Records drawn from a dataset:
------------

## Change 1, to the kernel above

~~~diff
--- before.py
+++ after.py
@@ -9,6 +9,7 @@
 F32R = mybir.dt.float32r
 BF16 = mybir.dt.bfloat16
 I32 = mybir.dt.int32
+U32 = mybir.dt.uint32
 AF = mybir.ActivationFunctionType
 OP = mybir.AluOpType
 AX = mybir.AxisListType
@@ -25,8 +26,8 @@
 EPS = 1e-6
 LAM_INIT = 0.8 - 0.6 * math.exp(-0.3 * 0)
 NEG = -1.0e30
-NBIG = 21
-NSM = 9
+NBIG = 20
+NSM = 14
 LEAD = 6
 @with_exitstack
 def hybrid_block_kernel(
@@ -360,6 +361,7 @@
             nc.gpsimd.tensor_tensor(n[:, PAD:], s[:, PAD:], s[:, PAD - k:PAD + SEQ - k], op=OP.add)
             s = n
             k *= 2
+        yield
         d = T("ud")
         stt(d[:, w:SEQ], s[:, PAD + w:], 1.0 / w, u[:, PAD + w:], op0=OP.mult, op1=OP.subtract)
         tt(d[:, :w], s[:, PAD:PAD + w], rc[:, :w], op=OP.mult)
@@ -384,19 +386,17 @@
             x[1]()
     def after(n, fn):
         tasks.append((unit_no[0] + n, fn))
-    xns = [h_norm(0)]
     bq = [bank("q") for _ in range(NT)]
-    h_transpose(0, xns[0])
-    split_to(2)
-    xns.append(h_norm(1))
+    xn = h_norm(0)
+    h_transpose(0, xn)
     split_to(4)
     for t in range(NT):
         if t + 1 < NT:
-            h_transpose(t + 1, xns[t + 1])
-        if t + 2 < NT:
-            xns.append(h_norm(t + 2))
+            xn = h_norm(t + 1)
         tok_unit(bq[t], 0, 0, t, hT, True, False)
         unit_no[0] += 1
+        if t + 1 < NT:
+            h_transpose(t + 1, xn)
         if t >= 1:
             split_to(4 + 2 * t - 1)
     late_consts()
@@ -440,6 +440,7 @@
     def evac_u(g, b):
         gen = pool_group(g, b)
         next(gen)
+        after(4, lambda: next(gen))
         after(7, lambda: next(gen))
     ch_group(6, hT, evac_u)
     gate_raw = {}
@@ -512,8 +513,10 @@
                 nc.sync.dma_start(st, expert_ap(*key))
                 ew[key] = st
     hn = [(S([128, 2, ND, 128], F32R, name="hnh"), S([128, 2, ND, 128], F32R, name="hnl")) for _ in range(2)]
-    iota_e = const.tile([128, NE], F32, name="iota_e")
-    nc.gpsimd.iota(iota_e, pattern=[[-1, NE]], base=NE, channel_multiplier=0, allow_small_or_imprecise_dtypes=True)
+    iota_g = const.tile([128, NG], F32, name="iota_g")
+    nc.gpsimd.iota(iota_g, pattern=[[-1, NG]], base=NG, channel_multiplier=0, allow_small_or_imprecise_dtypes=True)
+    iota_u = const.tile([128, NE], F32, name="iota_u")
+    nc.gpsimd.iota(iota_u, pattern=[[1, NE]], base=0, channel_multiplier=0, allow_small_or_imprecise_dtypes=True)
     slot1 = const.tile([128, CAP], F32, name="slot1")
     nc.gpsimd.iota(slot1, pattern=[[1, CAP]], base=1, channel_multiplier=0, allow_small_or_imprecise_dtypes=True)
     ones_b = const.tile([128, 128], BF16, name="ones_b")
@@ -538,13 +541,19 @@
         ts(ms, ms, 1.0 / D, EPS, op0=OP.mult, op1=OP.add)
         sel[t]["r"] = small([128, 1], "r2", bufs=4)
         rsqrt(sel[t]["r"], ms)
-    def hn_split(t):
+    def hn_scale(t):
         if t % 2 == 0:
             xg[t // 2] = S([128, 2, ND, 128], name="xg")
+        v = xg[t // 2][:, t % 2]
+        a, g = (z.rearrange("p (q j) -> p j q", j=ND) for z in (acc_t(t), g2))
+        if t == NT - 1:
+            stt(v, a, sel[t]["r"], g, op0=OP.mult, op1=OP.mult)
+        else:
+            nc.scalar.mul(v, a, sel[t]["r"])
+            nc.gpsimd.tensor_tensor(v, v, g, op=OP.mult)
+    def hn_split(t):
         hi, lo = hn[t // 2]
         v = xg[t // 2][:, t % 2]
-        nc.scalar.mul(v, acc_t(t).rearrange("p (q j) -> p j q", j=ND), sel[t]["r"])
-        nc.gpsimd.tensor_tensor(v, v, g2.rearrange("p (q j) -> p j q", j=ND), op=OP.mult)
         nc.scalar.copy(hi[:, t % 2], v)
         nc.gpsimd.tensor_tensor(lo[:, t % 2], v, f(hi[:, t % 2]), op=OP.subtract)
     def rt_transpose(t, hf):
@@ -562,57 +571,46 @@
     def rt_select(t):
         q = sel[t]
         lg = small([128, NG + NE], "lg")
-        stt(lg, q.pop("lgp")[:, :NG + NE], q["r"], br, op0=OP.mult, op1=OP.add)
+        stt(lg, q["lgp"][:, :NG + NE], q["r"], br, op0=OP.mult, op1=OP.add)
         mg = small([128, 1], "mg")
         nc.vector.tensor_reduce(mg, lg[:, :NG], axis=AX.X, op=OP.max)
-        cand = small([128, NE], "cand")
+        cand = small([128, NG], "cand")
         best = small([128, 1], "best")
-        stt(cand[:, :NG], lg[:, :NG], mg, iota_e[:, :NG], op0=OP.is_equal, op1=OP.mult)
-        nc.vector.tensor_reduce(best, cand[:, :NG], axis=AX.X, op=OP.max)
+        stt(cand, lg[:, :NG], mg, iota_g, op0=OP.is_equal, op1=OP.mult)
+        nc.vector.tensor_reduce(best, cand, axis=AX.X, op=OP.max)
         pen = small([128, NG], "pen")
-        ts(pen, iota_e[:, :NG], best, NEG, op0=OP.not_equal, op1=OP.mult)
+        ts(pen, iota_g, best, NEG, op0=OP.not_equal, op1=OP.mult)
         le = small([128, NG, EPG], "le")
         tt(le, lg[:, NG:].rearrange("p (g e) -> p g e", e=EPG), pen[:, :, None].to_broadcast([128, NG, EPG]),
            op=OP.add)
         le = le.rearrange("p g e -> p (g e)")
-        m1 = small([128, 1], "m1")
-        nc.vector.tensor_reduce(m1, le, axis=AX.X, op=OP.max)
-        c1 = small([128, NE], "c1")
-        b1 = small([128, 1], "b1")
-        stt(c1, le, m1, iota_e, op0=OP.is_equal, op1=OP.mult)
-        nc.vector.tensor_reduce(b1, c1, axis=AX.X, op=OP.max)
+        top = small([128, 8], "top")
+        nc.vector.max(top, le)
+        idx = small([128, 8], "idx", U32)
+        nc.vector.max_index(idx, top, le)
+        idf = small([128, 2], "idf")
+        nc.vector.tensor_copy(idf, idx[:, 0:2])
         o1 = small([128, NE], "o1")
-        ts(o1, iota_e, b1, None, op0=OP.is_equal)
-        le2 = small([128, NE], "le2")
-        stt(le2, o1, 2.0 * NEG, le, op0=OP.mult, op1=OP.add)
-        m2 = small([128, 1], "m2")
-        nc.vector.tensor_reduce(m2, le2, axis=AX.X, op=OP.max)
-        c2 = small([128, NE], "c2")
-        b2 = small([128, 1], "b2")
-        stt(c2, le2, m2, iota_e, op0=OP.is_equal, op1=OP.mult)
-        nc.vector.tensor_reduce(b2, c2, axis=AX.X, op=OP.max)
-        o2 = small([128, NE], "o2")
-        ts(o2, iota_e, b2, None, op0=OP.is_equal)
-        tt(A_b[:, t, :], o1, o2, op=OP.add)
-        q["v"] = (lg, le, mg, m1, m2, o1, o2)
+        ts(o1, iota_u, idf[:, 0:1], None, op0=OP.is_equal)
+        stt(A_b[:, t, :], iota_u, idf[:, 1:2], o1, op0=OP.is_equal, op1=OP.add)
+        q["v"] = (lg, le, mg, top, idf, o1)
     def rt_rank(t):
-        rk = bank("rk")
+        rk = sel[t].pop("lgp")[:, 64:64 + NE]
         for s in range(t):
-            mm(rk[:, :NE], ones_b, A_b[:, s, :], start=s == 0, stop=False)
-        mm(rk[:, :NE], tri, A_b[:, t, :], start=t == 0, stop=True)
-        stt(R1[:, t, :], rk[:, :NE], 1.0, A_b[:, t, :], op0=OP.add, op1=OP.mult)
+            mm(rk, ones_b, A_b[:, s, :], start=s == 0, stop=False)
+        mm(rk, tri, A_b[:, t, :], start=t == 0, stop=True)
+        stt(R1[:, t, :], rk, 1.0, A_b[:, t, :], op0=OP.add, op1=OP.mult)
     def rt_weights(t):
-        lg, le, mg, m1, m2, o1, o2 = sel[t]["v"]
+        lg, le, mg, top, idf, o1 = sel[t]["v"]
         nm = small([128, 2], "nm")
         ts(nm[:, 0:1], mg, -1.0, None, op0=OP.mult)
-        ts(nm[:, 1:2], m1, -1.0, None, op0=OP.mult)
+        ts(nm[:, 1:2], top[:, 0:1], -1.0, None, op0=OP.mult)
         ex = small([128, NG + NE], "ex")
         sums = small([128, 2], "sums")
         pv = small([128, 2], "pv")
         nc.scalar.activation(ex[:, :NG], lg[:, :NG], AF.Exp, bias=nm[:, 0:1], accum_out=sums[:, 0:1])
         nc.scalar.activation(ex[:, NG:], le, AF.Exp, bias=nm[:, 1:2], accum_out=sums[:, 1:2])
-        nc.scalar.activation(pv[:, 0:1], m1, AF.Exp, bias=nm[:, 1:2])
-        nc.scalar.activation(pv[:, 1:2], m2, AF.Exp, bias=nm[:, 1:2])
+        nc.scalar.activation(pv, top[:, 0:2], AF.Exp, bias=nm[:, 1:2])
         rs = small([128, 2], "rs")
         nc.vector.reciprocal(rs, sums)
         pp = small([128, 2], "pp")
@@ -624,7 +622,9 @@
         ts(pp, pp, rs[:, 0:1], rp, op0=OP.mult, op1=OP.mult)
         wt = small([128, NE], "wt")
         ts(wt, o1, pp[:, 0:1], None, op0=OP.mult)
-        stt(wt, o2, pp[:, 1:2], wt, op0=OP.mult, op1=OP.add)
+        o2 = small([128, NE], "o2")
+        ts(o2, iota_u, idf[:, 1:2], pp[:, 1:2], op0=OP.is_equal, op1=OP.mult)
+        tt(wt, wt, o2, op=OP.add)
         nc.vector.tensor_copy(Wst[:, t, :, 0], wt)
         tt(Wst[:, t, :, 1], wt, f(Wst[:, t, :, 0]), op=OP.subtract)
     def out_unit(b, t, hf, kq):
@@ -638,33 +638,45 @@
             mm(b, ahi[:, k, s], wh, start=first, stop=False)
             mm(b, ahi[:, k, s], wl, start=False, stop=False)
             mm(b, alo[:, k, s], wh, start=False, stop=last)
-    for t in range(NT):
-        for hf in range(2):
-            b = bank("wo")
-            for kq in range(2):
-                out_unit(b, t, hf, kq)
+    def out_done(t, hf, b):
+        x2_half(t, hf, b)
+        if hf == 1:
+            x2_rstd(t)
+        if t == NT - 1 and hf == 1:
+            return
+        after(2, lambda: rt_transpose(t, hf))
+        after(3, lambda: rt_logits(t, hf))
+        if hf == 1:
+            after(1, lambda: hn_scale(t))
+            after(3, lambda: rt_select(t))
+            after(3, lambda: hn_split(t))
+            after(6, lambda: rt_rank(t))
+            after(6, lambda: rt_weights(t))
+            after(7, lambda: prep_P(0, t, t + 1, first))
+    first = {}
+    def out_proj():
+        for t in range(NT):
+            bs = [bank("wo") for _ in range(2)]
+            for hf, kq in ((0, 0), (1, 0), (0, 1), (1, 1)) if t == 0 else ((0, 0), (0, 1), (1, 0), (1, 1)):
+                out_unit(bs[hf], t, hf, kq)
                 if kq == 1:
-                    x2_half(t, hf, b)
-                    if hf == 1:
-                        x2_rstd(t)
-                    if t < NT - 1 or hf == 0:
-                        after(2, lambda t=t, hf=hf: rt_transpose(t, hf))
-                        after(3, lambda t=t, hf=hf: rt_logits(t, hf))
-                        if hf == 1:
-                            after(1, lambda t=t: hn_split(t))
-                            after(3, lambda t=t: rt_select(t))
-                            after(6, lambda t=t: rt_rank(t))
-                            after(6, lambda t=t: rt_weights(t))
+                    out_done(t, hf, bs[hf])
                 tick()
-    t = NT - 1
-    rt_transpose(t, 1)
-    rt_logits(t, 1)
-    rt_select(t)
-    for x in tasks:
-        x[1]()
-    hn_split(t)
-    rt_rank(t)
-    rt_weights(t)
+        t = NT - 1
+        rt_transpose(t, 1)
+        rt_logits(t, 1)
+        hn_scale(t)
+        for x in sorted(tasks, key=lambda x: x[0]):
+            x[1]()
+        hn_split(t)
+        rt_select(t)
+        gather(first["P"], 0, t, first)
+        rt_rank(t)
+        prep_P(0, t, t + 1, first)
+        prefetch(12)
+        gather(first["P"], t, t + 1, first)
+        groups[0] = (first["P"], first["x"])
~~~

------------

(WORK REQUIRED) All lines in the records above that contain "bank" are to be reported.

(TASK ANSWER)
     bq = [bank("q") for _ in range(NT)]
-        rk = bank("rk")
-            b = bank("wo")
+            bs = [bank("wo") for _ in range(2)]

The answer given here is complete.